[Saved data entries]
• • • •

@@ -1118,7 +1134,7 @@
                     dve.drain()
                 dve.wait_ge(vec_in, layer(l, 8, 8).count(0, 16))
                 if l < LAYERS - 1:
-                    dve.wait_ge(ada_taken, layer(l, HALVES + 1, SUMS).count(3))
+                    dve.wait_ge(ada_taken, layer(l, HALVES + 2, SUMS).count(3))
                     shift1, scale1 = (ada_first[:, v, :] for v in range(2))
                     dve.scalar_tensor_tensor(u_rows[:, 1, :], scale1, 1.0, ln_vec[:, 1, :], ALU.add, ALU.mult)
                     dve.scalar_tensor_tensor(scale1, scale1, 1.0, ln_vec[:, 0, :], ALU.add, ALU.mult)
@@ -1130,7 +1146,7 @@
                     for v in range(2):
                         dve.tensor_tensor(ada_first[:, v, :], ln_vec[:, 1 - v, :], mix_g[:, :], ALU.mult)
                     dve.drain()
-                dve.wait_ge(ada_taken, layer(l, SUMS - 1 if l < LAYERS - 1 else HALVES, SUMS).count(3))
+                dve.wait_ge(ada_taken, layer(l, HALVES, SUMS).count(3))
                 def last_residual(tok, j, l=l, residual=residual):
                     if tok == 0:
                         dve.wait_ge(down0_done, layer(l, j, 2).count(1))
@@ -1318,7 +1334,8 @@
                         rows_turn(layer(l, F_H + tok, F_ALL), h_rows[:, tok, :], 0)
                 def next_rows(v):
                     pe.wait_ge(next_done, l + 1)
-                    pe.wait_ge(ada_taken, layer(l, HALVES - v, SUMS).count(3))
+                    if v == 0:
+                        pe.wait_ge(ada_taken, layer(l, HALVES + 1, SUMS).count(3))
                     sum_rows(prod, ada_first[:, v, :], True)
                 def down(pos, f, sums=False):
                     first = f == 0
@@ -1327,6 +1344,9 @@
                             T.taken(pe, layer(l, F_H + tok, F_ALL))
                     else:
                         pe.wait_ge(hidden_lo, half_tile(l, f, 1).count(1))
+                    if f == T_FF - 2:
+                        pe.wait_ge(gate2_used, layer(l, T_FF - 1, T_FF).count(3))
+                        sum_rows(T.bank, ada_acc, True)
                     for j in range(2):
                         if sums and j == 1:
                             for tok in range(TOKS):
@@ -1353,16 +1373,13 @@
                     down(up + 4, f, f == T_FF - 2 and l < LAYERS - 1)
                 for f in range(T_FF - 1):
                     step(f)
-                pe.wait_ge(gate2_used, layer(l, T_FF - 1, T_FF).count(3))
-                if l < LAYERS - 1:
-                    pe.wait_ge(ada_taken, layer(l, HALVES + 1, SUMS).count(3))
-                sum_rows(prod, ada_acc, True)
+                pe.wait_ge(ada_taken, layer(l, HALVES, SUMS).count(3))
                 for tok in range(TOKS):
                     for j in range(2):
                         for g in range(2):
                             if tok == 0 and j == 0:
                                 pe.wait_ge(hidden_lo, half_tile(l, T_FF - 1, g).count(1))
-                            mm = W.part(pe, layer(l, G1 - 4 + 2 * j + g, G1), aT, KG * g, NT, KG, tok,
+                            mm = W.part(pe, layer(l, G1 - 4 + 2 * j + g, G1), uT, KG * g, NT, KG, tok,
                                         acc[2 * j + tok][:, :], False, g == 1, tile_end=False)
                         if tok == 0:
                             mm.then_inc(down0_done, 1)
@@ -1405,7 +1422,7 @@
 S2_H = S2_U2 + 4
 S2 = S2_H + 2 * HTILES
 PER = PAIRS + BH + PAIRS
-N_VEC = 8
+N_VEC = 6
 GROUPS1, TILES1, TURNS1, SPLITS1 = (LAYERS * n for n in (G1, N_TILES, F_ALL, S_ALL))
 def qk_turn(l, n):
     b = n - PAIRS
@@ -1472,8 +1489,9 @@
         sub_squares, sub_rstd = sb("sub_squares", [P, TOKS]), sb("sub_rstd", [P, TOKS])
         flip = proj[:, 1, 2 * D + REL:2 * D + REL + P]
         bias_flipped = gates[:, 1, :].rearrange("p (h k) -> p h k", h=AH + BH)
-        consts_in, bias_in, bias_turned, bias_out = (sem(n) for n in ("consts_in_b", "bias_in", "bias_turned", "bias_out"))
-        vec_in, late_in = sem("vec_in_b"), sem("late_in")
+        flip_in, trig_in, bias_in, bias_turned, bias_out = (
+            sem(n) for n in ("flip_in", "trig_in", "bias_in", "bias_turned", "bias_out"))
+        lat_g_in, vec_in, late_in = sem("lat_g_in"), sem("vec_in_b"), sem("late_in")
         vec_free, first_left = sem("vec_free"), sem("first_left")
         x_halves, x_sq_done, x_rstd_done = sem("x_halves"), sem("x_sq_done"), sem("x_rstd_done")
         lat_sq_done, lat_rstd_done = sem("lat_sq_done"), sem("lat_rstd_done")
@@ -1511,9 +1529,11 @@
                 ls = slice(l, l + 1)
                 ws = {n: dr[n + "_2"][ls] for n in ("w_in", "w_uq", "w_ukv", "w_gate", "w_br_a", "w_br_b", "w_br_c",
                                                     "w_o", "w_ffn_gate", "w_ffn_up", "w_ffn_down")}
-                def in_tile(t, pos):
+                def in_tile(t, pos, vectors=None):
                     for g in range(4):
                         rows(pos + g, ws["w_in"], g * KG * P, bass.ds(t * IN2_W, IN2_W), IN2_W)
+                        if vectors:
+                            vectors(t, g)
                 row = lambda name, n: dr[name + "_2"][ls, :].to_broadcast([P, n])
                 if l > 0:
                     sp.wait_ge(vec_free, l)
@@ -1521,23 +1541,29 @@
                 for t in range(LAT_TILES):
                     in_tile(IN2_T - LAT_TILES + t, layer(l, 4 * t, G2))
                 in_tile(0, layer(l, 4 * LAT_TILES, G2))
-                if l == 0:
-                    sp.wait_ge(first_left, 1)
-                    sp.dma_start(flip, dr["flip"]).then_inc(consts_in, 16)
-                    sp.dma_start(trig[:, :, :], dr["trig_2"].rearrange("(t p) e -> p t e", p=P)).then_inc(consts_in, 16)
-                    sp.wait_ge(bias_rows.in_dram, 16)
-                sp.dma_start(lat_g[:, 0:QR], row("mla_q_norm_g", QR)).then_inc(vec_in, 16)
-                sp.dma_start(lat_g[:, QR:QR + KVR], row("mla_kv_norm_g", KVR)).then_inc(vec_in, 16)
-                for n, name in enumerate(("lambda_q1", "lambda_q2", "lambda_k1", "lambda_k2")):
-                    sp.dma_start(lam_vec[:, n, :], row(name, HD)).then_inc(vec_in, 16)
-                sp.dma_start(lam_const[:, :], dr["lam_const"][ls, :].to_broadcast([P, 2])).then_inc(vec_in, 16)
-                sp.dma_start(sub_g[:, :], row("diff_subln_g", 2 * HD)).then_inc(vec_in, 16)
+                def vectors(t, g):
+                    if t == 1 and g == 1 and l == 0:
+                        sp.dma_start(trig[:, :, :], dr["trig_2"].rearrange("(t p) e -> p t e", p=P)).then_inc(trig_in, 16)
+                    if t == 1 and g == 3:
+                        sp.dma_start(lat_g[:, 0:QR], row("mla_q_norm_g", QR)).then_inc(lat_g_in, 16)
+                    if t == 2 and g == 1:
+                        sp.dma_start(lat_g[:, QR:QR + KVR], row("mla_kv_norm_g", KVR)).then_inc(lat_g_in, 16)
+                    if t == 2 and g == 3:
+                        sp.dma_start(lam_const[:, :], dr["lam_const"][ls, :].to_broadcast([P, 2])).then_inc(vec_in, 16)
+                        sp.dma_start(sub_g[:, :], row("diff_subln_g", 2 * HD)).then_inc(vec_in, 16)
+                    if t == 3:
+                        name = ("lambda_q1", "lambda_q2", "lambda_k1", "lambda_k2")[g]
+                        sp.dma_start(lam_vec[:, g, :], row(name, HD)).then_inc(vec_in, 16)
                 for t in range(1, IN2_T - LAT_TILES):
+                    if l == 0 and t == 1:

• • • •

Reproduce each line of the data containing the word "True".

Solution to this problem ▸
                     sum_rows(prod, ada_first[:, v, :], True)
+                        sum_rows(T.bank, ada_acc, True)
-                sum_rows(prod, ada_acc, True)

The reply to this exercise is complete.